[What is required]:
Search each line below for "opposite", then return the lines where it appears.

(Stored items)
···
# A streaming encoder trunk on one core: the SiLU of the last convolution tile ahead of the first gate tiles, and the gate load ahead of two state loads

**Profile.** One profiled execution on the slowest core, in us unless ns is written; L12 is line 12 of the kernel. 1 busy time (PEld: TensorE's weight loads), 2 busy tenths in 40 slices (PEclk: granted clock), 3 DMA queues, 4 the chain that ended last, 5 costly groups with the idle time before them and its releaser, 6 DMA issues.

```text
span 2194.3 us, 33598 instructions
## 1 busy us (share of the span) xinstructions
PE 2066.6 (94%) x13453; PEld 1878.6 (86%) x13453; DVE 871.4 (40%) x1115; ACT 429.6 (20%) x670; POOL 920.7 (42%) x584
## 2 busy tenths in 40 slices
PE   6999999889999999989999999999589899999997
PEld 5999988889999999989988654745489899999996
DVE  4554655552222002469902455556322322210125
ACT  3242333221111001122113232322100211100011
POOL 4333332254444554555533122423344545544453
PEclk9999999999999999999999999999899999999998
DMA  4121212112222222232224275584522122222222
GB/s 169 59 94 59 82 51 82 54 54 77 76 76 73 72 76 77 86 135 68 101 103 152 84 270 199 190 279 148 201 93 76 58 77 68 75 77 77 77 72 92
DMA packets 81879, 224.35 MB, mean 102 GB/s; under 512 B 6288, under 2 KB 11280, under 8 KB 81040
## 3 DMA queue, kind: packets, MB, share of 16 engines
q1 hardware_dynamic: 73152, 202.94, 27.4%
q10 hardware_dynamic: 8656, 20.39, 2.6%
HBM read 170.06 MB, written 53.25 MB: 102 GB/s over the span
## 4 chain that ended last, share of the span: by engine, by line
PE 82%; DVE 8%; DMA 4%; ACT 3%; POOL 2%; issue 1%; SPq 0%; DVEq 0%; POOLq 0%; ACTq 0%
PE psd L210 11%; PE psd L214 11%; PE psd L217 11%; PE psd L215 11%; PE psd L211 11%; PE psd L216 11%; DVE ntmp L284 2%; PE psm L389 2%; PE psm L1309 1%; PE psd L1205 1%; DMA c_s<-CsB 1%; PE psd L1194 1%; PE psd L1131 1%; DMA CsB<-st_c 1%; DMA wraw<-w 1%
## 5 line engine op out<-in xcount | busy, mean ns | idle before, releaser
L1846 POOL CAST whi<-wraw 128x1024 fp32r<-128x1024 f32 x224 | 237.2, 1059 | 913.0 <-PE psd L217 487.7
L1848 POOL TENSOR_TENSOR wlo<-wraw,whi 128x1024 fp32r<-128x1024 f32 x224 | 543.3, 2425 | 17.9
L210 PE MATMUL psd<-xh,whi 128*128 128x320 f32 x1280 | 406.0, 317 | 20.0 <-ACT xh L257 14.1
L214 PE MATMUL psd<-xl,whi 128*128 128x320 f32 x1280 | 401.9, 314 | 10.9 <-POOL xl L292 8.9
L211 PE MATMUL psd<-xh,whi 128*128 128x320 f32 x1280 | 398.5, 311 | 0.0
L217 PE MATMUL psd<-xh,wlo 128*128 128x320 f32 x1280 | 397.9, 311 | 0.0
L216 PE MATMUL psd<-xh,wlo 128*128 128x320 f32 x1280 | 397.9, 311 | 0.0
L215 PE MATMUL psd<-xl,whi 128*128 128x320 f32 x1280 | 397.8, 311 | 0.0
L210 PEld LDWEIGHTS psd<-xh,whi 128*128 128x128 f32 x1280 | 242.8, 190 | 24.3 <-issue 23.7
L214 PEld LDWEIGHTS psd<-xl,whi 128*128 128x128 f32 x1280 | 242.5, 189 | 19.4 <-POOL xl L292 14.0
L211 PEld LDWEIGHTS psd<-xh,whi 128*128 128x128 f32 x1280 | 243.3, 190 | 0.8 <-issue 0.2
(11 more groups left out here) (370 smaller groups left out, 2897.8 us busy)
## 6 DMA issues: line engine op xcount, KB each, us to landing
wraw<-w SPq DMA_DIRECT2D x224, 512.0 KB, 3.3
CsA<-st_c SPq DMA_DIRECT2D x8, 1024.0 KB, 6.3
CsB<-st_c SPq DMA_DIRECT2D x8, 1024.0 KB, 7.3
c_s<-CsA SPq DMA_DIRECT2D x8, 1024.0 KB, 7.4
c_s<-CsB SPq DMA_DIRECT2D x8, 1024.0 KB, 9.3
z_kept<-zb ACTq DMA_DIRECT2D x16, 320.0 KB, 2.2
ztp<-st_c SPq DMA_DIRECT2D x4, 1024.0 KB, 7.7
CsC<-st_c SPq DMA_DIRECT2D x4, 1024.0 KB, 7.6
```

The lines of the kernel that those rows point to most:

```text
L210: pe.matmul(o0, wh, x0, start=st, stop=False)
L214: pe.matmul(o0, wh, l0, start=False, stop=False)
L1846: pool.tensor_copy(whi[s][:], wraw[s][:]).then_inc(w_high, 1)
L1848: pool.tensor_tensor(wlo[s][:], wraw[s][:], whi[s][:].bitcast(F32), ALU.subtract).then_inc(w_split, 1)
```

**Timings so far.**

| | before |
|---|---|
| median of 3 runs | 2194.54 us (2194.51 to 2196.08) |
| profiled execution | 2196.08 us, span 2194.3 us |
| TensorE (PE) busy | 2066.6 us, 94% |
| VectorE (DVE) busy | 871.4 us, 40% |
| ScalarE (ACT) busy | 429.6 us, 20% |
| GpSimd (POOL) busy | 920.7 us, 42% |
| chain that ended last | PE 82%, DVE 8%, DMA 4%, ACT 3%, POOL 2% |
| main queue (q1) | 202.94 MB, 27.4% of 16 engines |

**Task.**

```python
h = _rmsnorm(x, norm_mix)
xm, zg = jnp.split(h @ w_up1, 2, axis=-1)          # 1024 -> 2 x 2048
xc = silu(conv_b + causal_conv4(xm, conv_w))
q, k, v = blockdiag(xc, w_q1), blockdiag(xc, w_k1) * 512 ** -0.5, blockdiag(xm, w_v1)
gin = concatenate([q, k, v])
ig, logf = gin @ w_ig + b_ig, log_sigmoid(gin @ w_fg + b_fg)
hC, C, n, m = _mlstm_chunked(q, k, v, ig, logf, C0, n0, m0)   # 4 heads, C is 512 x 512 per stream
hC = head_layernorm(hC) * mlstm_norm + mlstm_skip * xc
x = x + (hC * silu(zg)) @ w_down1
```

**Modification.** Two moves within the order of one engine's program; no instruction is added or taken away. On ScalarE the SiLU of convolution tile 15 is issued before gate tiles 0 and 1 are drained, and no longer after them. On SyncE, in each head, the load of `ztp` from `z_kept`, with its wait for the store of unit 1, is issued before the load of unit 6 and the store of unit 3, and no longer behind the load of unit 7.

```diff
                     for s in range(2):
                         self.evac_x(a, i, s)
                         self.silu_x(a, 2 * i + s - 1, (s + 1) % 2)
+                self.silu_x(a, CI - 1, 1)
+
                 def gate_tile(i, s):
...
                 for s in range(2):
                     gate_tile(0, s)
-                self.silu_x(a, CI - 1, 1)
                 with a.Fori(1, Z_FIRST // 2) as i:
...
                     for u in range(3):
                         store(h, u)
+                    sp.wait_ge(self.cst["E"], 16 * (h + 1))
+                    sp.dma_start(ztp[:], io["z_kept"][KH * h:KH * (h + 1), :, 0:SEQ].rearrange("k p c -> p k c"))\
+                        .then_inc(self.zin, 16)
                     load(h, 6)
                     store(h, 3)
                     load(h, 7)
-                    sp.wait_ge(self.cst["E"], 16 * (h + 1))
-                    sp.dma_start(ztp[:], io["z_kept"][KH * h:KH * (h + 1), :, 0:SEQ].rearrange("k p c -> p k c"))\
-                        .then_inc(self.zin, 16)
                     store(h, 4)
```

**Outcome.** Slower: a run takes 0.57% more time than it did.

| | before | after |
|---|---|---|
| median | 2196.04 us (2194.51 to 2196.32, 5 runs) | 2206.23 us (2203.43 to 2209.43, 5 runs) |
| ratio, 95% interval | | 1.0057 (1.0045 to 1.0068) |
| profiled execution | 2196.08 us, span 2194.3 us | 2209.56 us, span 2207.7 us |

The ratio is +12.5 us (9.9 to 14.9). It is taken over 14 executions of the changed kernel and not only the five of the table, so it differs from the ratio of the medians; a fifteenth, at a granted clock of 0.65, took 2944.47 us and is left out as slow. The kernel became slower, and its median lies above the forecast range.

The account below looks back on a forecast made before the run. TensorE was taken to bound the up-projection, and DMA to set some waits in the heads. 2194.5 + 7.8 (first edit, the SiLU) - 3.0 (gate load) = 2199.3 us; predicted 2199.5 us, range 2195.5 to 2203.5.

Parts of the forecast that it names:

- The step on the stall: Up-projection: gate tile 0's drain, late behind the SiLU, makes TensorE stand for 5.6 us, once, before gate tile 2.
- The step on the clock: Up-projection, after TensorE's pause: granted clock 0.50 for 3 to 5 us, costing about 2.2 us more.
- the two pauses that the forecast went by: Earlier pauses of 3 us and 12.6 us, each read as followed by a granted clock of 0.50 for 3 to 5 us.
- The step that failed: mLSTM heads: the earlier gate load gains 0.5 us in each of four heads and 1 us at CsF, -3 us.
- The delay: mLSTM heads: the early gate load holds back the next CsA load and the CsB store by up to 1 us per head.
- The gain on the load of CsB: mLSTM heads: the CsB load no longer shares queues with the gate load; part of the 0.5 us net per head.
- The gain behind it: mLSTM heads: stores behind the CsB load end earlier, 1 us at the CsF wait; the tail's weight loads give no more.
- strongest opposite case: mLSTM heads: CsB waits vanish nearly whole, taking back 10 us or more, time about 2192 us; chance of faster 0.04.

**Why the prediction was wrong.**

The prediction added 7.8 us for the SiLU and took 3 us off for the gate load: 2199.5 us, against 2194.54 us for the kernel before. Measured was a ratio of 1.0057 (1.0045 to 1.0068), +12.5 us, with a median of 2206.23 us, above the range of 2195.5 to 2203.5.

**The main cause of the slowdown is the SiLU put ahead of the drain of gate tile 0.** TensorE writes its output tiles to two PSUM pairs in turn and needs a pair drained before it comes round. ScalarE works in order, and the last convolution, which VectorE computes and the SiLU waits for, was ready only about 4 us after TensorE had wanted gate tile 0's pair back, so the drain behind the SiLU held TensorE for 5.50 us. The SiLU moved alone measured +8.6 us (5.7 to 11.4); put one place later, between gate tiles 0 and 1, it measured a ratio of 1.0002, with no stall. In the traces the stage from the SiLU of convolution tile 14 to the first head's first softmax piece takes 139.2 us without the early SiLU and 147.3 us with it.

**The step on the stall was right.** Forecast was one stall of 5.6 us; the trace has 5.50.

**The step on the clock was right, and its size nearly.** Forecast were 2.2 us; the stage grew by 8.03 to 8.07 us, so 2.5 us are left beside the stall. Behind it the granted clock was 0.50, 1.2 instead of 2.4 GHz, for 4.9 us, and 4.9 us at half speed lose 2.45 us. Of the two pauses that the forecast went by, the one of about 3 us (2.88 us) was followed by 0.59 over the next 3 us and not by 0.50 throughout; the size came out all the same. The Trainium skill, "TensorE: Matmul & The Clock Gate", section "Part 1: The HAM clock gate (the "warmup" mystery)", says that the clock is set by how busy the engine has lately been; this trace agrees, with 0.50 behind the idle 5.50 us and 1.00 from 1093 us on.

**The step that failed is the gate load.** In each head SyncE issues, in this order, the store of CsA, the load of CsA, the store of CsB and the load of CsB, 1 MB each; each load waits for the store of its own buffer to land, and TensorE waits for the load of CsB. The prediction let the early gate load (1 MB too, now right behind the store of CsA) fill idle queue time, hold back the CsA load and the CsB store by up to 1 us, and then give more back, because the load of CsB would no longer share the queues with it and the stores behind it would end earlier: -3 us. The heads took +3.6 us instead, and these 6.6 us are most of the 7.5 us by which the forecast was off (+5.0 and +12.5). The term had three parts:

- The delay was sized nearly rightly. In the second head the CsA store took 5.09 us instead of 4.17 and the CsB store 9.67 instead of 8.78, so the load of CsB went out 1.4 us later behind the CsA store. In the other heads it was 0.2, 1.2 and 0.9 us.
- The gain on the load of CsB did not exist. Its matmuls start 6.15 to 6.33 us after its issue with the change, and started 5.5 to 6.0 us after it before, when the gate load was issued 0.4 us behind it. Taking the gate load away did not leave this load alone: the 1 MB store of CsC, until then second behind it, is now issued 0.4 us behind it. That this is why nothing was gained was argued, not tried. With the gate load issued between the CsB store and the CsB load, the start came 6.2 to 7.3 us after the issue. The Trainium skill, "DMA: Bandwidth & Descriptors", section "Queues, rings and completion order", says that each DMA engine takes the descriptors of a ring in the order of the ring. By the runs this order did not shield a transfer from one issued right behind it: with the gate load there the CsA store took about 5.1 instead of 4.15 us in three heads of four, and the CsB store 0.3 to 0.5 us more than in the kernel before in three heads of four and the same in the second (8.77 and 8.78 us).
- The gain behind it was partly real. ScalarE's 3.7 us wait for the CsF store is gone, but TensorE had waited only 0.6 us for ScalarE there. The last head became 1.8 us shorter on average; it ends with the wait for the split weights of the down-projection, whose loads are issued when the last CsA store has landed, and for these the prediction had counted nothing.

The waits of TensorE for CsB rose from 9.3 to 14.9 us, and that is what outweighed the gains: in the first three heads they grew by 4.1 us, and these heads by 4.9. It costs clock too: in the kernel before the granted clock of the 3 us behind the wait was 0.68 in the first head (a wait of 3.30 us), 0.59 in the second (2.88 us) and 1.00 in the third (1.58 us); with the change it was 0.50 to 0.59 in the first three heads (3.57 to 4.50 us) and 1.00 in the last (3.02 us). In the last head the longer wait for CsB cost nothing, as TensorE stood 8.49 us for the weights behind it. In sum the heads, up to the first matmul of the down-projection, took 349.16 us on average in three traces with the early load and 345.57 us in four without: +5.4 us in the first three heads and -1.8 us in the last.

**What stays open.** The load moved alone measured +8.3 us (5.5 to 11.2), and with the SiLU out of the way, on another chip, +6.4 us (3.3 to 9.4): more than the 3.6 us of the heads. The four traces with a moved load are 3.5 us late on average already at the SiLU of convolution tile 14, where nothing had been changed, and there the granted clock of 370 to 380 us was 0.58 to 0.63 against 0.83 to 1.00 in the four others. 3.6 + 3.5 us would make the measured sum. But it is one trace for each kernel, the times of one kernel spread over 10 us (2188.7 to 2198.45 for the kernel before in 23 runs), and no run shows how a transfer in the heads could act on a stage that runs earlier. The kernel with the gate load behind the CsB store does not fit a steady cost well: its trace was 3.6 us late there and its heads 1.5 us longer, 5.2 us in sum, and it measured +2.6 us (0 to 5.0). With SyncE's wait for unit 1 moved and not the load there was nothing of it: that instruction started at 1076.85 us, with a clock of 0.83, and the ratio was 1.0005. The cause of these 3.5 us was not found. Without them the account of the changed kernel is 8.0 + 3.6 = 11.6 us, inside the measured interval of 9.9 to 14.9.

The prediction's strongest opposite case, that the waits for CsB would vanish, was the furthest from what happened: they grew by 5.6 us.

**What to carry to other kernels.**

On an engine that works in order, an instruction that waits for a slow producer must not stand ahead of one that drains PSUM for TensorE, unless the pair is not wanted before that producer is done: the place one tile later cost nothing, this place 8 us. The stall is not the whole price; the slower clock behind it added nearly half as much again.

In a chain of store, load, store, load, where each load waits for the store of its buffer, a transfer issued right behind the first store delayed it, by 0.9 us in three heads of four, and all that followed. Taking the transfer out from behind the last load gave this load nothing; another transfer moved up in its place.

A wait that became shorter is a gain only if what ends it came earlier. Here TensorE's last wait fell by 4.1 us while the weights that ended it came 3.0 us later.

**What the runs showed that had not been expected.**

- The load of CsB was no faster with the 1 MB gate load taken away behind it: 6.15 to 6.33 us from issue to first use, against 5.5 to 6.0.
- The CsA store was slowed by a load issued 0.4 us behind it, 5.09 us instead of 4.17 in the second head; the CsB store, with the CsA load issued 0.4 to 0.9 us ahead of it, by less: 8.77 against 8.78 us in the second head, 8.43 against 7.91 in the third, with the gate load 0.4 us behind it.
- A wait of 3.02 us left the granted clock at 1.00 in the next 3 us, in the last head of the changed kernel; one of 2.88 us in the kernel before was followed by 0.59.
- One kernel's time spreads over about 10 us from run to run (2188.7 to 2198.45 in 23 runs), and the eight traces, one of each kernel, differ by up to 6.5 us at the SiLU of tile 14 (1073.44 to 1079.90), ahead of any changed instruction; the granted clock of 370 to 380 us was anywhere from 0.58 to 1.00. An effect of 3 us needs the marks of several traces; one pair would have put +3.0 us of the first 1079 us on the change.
···
[Reply to the task]:
- strongest opposite case: mLSTM heads: CsB waits vanish nearly whole, taking back 10 us or more, time about 2192 us; chance of faster 0.04.
The prediction's strongest opposite case, that the waits for CsB would vanish, was the furthest from what happened: they grew by 5.6 us.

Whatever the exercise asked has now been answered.